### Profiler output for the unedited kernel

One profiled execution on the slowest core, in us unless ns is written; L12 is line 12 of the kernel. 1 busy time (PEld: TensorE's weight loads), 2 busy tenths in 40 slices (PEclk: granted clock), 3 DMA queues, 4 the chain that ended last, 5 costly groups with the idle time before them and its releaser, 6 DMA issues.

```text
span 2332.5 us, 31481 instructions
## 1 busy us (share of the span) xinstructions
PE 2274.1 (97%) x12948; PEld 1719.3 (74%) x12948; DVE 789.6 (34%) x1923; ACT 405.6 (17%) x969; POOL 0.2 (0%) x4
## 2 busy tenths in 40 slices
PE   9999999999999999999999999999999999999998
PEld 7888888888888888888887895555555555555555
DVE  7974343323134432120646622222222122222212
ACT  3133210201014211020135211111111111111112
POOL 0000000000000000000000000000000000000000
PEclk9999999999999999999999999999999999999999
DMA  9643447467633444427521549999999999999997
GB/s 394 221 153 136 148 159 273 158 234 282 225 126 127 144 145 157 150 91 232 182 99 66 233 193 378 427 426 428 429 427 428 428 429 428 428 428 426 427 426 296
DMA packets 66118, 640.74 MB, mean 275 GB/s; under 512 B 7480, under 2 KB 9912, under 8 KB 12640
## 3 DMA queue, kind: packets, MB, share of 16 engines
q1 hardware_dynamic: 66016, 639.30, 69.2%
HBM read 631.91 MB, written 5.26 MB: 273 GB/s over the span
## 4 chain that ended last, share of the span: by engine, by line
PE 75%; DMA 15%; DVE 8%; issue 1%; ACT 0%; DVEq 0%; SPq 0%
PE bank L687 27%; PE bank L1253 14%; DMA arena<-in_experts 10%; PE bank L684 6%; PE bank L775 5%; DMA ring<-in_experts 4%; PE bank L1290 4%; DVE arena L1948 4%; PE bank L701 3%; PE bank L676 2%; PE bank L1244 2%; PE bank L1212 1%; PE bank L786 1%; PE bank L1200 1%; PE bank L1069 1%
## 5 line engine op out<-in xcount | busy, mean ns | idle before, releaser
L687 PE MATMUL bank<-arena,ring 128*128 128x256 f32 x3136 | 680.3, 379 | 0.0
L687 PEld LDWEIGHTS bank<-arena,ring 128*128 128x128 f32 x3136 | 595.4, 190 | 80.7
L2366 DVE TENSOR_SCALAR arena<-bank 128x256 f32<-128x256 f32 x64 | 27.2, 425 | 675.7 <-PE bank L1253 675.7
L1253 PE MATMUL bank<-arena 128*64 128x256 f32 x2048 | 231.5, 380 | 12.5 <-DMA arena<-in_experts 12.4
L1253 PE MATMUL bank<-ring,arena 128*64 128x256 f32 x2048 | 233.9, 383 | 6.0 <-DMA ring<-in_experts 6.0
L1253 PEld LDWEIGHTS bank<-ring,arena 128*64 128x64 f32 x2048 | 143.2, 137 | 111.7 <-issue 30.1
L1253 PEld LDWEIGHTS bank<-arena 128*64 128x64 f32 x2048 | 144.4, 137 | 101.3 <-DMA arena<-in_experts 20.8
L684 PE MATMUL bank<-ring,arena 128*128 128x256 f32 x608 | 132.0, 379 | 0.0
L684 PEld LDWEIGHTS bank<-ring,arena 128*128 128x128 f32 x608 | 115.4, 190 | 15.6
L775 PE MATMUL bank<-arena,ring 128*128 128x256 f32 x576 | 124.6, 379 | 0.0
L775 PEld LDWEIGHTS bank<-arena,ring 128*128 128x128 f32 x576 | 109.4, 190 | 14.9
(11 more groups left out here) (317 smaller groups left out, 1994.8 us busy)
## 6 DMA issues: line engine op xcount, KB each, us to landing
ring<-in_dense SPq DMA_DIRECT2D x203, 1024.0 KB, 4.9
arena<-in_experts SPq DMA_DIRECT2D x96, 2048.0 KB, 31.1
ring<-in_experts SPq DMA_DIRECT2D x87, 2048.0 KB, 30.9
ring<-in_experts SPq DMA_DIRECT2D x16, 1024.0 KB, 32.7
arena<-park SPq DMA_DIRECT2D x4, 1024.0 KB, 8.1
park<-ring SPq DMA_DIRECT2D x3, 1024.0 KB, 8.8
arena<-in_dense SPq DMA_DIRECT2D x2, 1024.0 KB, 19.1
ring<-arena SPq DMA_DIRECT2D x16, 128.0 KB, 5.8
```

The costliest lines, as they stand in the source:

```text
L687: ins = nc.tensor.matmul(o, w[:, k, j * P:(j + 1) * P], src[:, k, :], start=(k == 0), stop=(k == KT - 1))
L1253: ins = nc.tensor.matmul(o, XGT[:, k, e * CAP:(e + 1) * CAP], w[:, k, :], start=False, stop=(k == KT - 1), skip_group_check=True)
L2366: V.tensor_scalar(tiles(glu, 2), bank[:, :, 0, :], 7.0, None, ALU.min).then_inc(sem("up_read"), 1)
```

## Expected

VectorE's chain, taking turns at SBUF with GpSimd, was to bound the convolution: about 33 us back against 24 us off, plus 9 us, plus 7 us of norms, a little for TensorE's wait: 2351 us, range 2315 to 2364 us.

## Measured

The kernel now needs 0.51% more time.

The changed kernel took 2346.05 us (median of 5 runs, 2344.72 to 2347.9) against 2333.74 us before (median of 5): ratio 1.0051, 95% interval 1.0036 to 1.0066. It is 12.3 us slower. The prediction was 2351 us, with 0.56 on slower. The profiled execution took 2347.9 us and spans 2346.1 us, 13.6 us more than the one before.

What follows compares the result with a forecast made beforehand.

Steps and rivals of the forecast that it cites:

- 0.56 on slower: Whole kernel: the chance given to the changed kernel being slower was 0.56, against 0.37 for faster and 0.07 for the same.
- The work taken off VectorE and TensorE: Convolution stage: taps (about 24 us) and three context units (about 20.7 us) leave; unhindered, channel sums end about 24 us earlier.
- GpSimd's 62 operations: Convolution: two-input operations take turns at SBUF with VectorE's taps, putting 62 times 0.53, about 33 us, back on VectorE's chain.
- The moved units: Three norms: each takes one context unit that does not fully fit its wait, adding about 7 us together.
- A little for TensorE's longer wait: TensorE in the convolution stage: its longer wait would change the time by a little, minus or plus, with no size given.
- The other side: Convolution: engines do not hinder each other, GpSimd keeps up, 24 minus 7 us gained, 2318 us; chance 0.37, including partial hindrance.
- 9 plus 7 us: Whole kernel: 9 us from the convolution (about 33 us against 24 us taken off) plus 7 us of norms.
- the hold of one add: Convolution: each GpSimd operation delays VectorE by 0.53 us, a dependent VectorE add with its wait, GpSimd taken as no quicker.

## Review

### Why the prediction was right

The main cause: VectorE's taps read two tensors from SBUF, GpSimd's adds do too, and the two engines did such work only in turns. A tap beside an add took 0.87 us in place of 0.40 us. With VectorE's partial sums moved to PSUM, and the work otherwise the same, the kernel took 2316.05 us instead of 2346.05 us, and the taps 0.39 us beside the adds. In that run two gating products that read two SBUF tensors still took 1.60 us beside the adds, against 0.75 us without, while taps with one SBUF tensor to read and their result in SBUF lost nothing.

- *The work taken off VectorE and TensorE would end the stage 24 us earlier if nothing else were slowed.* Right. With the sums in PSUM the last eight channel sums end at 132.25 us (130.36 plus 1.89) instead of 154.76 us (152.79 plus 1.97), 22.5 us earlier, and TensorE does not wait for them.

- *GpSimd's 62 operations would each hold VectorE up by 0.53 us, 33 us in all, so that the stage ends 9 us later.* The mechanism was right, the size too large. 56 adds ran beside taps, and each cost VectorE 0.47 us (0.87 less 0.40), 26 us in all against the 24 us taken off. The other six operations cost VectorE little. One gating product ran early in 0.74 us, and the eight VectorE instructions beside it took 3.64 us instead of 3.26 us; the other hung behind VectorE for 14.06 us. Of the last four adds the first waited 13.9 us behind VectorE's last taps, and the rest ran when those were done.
* * *
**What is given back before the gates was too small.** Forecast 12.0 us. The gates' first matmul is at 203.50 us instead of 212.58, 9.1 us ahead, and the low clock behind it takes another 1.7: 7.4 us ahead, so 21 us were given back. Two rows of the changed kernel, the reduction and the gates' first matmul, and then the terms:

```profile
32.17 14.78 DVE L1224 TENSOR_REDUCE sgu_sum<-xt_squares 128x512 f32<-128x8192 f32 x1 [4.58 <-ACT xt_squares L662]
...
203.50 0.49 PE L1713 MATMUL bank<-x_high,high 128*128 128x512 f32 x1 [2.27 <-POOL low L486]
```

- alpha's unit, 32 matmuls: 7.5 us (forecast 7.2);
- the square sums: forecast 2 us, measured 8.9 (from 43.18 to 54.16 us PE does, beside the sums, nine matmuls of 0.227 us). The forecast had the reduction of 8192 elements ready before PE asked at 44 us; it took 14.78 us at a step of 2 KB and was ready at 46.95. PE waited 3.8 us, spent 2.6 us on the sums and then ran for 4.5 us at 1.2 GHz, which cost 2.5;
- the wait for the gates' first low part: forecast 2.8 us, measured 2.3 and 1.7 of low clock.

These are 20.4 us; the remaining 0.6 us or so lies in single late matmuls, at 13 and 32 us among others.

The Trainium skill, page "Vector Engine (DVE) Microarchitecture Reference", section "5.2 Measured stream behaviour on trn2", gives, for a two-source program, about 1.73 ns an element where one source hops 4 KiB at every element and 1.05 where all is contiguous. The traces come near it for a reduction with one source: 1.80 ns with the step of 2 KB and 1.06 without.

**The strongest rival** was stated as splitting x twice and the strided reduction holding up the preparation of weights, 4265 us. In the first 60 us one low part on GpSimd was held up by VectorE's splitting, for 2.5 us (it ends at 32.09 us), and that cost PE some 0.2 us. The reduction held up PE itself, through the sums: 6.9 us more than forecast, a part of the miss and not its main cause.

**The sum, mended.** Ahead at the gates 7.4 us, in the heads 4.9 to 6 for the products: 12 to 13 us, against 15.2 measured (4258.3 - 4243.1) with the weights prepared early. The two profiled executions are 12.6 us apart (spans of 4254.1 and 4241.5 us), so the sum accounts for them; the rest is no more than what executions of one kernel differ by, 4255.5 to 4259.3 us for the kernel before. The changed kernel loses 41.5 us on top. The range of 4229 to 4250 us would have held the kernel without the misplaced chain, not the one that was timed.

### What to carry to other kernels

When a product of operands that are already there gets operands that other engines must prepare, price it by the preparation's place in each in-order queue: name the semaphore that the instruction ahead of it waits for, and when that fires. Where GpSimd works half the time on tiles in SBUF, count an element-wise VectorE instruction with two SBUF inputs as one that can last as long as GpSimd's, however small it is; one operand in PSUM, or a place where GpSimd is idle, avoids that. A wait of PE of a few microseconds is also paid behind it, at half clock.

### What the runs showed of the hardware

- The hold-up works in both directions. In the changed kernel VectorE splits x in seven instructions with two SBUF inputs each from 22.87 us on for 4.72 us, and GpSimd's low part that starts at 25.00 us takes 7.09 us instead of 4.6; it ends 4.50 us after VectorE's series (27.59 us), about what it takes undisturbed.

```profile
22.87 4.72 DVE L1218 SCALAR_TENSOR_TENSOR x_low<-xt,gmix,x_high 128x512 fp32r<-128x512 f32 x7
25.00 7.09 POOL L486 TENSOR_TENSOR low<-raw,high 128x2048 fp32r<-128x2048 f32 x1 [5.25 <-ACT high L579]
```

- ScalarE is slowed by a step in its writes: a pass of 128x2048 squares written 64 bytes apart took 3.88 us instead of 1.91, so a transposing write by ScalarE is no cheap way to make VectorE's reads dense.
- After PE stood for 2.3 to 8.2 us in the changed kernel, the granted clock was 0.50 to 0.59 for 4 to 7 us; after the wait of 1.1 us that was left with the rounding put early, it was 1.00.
--
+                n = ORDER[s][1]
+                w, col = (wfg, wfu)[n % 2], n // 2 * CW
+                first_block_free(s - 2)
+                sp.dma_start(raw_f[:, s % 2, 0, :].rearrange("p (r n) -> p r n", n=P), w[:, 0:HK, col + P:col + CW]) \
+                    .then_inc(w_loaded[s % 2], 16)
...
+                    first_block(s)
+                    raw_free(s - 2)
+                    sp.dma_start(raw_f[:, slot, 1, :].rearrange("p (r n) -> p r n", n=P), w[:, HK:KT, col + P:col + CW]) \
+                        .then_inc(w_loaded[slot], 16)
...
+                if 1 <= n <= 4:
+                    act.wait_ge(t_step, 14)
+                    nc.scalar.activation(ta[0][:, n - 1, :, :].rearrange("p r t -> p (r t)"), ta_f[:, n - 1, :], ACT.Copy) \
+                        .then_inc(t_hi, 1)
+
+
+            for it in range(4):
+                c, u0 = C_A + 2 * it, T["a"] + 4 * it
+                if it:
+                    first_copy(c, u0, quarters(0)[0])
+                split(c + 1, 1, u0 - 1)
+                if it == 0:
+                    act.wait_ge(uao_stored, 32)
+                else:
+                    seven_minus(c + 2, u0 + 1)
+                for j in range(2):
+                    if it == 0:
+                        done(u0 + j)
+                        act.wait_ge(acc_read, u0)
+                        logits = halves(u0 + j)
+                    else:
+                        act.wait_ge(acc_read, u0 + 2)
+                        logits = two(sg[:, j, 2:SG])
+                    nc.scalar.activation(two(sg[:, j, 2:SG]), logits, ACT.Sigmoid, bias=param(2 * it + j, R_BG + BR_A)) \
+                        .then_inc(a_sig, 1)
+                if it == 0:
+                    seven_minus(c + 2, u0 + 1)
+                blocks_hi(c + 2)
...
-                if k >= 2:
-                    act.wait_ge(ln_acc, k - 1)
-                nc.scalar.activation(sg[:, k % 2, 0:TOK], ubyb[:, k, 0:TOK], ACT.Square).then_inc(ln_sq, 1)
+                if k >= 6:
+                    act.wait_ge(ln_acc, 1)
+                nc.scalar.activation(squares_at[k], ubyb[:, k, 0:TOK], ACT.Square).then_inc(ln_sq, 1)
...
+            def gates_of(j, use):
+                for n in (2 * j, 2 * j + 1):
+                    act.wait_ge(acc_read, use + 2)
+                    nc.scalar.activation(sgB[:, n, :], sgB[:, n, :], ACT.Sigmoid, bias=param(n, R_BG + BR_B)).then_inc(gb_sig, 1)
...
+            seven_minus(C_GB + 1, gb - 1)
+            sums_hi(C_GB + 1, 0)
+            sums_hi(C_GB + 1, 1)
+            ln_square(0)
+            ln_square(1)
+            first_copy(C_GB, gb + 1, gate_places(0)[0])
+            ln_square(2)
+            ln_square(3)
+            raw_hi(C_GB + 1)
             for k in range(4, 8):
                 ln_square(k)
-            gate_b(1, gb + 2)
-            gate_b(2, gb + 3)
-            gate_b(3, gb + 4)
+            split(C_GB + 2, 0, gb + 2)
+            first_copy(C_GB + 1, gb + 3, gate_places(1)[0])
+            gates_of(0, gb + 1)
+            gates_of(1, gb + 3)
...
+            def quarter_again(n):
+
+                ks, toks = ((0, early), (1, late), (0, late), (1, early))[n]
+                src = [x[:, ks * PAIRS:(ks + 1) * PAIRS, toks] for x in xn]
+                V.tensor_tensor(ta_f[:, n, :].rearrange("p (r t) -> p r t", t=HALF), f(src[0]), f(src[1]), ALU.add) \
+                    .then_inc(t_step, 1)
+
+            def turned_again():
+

**ASSIGNED TASK:**
Each line in the listing above that includes "mean" is to be copied.

**FINISHED TASK:**
DMA packets 66118, 640.74 MB, mean 275 GB/s; under 512 B 7480, under 2 KB 9912, under 8 KB 12640
## 5 line engine op out<-in xcount | busy, mean ns | idle before, releaser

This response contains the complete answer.